Data items:
'''
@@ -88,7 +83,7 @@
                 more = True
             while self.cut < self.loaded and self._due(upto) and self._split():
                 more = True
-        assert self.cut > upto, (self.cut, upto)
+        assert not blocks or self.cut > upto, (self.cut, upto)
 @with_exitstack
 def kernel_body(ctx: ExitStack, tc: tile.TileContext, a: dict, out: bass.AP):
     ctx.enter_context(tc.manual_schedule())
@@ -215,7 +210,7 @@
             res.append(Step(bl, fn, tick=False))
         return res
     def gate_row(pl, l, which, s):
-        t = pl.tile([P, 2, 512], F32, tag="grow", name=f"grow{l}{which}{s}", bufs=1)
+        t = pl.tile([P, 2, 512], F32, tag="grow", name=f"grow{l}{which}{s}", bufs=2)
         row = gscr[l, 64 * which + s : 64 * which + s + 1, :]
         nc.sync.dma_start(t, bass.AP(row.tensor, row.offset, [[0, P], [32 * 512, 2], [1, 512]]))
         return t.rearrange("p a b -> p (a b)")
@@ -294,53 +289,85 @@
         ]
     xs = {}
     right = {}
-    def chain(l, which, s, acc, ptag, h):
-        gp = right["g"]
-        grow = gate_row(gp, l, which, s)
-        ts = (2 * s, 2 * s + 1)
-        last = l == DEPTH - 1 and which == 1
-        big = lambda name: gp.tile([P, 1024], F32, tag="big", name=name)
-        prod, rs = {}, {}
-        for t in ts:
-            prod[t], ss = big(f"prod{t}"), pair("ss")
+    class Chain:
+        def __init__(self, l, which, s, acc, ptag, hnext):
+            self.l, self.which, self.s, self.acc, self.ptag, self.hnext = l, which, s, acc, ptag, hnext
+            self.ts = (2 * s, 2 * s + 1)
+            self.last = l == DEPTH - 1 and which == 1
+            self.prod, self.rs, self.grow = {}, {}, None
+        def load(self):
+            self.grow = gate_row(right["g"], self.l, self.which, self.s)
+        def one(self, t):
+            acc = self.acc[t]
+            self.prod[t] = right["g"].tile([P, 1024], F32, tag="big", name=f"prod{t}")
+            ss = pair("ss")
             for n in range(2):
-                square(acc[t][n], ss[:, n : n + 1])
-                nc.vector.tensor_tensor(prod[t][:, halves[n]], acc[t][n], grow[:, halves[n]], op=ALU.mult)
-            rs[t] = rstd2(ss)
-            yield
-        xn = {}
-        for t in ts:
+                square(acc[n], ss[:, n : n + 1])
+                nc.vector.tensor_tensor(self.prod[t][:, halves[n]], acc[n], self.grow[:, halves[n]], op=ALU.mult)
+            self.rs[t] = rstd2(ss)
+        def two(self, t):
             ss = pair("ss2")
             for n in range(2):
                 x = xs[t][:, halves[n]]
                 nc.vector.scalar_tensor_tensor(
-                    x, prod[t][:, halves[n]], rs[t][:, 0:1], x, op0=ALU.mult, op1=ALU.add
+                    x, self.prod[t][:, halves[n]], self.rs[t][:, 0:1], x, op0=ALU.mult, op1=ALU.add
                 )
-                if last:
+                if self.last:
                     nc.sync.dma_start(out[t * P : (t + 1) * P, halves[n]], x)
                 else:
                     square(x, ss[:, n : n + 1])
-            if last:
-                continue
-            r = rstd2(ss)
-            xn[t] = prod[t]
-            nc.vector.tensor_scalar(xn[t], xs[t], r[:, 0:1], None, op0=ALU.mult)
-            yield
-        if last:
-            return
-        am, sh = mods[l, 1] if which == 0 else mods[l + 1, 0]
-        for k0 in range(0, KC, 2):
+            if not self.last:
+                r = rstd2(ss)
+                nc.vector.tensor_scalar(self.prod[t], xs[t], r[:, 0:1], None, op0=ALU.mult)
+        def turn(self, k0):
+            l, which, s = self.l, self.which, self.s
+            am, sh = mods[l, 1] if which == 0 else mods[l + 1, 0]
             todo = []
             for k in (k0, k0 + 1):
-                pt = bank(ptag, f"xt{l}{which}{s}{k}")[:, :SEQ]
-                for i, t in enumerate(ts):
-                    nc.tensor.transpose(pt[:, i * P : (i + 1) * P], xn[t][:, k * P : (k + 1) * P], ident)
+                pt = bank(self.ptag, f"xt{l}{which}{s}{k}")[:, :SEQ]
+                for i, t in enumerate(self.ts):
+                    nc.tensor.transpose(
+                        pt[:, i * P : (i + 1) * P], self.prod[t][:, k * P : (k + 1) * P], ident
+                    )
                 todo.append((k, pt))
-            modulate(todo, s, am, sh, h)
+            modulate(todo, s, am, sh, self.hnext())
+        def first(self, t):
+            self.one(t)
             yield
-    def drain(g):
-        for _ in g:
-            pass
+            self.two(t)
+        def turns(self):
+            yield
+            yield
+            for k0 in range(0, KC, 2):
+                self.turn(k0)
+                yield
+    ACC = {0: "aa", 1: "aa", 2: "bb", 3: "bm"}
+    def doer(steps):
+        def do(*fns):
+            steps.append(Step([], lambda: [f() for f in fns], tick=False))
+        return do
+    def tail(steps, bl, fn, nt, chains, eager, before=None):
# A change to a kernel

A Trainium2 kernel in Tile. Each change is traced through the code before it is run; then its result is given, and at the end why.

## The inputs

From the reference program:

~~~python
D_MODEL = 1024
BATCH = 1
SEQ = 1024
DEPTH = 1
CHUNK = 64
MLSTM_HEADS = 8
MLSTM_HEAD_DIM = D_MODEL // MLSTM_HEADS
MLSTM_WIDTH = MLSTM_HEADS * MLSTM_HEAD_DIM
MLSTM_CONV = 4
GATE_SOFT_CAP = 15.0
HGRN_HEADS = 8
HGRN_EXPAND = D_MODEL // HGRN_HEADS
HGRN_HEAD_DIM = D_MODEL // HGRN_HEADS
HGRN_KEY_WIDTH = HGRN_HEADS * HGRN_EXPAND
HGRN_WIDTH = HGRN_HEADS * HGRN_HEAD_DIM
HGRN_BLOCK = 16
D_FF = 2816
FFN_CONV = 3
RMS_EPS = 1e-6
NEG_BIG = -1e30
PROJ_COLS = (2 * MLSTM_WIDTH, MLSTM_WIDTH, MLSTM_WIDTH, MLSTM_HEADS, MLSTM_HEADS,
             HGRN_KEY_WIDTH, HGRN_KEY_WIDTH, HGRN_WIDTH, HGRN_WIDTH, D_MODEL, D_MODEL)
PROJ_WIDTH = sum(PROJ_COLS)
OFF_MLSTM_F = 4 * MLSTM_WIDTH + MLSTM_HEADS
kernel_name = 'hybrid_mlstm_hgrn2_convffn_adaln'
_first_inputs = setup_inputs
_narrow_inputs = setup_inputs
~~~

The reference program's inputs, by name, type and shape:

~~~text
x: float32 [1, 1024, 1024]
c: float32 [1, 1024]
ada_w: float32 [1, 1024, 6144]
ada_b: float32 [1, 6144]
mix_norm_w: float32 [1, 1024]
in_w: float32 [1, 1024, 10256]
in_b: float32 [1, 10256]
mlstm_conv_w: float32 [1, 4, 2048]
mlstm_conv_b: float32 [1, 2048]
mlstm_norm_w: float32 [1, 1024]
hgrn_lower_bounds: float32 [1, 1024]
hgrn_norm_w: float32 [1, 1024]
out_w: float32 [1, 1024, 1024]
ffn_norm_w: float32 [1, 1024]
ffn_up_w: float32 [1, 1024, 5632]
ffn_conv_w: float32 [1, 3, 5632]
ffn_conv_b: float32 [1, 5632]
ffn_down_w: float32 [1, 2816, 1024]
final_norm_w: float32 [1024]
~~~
'''
'''
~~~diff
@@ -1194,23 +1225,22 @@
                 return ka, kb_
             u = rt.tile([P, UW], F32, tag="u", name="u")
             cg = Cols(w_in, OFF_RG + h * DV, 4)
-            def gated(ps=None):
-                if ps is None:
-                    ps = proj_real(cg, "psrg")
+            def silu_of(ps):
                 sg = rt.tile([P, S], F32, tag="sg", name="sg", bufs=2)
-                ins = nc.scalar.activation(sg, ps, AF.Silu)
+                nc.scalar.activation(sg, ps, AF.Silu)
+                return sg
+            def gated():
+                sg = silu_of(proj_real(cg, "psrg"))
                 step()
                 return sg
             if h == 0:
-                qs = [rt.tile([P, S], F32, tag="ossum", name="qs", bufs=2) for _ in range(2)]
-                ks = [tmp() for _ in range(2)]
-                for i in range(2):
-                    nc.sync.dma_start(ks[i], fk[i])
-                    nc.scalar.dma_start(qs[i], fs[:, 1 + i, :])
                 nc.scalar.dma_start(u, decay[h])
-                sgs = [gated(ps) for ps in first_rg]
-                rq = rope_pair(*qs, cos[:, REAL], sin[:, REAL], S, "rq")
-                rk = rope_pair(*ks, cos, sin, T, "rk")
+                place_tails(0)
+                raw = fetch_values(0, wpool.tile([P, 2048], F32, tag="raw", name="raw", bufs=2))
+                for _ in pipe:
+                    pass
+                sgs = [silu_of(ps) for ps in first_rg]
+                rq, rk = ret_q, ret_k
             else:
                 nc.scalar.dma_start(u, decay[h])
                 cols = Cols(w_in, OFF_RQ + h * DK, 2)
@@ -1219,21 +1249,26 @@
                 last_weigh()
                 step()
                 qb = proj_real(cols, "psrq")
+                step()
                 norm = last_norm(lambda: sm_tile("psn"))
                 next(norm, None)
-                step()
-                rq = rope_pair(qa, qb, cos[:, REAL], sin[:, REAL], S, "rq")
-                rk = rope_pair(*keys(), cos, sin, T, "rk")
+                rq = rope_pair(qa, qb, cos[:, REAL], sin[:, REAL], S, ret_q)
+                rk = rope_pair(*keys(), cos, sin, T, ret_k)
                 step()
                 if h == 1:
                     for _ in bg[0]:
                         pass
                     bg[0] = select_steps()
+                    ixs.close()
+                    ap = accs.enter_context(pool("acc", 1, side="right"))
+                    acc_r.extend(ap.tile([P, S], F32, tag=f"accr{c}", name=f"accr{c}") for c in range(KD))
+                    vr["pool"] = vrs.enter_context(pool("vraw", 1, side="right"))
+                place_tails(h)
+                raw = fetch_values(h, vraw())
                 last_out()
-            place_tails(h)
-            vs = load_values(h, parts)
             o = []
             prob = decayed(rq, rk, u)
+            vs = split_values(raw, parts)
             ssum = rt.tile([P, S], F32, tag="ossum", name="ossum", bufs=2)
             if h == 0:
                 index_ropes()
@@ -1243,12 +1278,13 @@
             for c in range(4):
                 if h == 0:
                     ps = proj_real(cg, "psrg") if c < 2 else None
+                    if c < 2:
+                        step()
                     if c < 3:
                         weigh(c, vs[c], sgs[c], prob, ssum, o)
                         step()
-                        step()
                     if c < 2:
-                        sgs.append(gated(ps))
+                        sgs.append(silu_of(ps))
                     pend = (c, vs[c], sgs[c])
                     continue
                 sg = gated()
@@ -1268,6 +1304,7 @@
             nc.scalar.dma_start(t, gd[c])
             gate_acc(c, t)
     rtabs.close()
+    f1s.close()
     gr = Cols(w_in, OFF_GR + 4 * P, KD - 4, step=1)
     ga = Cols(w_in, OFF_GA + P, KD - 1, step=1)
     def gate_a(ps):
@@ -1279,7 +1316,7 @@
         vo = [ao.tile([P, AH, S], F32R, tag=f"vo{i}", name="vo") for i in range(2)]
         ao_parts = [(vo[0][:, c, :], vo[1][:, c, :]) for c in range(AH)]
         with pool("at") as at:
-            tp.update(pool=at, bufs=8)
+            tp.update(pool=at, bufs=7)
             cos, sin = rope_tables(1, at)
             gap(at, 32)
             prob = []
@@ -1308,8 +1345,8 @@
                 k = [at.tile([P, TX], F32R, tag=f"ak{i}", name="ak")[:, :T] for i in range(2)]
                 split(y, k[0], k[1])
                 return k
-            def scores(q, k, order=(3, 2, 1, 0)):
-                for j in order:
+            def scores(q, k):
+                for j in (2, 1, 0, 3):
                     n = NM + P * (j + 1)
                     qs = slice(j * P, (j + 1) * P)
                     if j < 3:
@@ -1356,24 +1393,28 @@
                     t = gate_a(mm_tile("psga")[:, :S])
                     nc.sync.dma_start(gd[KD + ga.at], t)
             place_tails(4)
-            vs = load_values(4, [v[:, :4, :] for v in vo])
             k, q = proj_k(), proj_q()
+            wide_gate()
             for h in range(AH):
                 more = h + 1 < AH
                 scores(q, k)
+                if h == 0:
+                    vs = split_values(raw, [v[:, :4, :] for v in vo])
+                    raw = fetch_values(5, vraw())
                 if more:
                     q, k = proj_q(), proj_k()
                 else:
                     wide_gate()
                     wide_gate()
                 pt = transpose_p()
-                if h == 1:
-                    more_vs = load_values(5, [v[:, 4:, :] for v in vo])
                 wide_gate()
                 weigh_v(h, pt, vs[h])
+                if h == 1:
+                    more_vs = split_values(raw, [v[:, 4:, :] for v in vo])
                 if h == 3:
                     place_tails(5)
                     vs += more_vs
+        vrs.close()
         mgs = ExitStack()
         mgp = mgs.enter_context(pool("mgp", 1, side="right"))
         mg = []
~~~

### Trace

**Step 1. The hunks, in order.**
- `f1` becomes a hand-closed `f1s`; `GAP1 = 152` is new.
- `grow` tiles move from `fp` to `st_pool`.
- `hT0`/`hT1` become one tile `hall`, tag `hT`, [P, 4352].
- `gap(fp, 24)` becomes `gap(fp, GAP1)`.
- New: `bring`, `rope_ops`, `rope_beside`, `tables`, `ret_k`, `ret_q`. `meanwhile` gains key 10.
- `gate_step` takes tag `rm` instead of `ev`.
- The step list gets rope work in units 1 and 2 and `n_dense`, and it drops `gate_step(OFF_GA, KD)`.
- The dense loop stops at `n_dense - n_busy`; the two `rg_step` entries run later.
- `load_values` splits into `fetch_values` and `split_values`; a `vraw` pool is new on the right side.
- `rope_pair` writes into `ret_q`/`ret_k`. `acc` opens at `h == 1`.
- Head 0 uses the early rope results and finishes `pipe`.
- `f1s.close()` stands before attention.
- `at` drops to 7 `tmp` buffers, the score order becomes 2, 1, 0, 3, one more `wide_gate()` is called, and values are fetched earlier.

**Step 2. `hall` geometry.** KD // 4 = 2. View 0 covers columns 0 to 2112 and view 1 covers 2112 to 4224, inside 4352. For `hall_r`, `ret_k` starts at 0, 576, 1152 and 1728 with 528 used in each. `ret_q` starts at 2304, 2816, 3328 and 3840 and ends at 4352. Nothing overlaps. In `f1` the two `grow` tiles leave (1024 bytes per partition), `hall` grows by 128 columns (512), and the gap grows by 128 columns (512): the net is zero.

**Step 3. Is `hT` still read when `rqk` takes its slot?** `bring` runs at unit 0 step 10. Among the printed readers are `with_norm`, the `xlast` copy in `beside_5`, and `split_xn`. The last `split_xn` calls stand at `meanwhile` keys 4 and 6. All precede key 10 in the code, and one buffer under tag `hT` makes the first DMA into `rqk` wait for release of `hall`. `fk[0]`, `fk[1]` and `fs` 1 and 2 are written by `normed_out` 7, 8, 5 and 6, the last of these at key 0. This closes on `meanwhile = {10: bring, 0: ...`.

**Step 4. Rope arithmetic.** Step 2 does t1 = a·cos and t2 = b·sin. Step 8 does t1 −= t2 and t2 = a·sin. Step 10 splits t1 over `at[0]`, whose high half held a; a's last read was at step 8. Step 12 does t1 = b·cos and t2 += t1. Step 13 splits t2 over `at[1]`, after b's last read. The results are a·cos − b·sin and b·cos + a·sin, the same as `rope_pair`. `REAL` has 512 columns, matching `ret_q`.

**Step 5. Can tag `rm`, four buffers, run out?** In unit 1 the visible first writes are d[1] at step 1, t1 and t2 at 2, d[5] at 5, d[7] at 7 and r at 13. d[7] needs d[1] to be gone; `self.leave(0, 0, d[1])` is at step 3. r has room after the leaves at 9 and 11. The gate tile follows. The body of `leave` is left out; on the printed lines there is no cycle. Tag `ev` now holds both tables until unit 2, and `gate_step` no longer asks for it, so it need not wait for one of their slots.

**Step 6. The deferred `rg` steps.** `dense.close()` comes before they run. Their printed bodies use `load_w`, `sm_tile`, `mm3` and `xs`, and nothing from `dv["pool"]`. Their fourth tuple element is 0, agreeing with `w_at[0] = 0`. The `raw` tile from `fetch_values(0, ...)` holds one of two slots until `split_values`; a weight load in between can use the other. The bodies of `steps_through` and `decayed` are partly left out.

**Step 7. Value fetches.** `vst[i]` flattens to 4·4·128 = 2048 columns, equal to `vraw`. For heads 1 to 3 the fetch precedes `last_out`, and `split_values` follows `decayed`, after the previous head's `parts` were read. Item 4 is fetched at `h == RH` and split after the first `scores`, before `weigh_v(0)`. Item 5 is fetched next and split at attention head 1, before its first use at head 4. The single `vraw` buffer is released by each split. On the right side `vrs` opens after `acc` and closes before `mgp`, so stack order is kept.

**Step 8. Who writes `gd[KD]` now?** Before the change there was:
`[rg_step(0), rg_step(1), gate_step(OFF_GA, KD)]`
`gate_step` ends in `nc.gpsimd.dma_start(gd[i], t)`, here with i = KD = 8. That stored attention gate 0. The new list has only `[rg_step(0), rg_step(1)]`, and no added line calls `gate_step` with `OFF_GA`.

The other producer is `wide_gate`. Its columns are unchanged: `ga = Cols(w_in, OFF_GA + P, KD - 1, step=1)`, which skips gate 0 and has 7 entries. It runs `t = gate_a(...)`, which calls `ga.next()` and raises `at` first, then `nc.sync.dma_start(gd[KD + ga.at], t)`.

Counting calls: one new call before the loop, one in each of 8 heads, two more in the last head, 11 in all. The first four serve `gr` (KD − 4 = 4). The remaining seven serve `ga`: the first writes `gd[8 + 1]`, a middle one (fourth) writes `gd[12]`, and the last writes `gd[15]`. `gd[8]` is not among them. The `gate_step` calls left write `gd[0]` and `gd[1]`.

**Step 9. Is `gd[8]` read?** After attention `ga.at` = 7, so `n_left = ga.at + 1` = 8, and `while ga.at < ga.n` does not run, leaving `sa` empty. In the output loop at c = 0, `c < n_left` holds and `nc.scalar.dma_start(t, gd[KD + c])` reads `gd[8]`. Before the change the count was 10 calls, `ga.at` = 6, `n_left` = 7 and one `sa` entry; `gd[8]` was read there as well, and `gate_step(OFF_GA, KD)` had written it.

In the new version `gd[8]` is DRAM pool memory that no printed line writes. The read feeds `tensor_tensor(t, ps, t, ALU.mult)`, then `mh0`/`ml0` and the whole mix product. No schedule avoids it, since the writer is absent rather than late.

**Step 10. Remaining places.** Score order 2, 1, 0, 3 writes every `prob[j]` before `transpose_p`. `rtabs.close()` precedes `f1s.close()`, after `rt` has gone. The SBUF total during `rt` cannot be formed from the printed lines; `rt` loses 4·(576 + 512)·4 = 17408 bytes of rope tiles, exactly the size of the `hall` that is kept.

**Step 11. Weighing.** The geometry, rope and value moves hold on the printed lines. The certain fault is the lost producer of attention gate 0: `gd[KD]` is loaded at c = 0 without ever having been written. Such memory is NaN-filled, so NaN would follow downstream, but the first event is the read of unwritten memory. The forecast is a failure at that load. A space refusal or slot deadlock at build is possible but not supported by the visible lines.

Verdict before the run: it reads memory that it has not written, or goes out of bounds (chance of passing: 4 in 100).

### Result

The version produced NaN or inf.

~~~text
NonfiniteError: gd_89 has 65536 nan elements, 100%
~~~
'''
• [Task description] Reply with only the number of lines in the entries that hold the word "list".

• [Result of the exercise] 2